## Problem
Run through the records and show each line that includes the string "subtract".

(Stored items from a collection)

====

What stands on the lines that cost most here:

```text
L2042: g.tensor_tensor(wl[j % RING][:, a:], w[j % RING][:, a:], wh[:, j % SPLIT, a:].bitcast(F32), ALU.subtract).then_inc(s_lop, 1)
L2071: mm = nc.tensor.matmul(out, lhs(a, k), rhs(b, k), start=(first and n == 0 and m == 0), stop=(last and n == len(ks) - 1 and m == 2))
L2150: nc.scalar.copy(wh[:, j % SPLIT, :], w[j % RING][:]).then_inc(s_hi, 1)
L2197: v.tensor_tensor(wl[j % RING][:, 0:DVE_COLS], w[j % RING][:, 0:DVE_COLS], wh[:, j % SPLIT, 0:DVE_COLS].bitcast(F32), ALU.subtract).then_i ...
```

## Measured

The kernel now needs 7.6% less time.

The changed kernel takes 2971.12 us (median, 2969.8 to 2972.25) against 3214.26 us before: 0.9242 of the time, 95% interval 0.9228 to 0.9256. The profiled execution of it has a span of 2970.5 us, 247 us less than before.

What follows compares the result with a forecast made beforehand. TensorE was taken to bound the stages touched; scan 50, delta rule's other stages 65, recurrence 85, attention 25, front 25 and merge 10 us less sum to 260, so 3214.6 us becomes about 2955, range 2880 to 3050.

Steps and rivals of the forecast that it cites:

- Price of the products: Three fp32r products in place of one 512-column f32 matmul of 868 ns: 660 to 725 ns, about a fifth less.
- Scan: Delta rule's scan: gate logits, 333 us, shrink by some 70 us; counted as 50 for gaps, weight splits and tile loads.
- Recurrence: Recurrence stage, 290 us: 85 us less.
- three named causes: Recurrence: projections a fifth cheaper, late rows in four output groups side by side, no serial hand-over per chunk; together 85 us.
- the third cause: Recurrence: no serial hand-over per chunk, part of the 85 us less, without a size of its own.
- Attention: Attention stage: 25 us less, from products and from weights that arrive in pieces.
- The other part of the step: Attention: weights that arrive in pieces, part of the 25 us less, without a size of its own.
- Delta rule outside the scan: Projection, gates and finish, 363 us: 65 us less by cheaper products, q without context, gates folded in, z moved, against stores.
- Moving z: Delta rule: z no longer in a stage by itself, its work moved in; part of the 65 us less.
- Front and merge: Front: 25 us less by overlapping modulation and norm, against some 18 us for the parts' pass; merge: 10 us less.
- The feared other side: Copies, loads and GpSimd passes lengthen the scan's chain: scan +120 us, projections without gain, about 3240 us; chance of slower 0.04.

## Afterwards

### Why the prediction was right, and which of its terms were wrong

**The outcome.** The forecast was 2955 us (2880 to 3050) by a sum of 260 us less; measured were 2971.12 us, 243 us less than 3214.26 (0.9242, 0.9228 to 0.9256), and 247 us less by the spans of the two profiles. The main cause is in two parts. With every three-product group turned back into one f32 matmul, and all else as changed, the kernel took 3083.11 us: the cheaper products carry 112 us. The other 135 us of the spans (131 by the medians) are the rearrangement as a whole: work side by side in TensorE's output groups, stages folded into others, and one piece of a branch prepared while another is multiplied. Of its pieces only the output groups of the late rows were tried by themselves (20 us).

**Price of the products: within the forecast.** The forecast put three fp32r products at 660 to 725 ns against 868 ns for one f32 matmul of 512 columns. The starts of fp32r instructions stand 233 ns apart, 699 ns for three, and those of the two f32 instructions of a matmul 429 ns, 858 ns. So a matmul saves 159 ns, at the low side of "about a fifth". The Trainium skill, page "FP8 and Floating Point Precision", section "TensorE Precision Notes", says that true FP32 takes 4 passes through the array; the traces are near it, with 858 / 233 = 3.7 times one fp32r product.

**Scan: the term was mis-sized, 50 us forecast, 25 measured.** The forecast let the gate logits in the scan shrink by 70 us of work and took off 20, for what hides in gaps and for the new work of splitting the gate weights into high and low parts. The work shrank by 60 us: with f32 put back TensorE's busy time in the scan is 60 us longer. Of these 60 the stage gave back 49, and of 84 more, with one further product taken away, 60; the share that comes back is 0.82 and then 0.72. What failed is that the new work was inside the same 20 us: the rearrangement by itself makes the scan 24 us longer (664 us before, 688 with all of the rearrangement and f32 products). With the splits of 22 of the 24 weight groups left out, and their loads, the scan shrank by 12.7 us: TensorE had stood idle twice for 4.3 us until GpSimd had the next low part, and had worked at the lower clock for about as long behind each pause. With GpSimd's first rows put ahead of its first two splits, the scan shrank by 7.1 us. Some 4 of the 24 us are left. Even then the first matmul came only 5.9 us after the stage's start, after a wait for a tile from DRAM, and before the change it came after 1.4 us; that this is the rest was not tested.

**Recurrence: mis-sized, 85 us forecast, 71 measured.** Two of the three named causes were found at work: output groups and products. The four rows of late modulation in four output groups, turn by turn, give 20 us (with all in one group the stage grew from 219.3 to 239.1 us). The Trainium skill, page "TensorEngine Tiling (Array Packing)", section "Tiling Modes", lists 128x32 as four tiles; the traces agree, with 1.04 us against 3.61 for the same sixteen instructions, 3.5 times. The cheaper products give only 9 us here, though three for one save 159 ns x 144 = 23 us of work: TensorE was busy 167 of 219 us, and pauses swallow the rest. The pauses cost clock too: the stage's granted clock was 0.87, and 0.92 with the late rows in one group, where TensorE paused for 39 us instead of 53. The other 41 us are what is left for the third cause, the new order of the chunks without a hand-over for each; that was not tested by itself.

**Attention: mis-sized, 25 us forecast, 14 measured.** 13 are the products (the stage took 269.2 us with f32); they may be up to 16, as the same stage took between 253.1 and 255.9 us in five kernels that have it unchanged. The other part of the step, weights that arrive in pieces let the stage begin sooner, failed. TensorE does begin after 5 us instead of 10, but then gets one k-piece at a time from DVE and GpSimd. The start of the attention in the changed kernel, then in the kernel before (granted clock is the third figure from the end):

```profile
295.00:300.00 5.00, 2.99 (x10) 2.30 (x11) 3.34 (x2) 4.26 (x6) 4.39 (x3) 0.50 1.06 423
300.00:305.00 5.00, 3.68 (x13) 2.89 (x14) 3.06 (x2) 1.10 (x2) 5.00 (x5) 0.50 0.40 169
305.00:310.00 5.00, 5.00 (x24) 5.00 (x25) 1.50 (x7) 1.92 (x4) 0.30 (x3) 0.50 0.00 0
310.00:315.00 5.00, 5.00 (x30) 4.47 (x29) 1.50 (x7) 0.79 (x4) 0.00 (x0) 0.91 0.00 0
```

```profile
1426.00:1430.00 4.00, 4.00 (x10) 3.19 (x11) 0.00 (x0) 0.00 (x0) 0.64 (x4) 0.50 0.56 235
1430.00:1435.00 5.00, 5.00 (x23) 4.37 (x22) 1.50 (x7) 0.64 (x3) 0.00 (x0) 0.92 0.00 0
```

====

## Solution
L2042: g.tensor_tensor(wl[j % RING][:, a:], w[j % RING][:, a:], wh[:, j % SPLIT, a:].bitcast(F32), ALU.subtract).then_inc(s_lop, 1)
L2197: v.tensor_tensor(wl[j % RING][:, 0:DVE_COLS], w[j % RING][:, 0:DVE_COLS], wh[:, j % SPLIT, 0:DVE_COLS].bitcast(F32), ALU.subtract).then_i ...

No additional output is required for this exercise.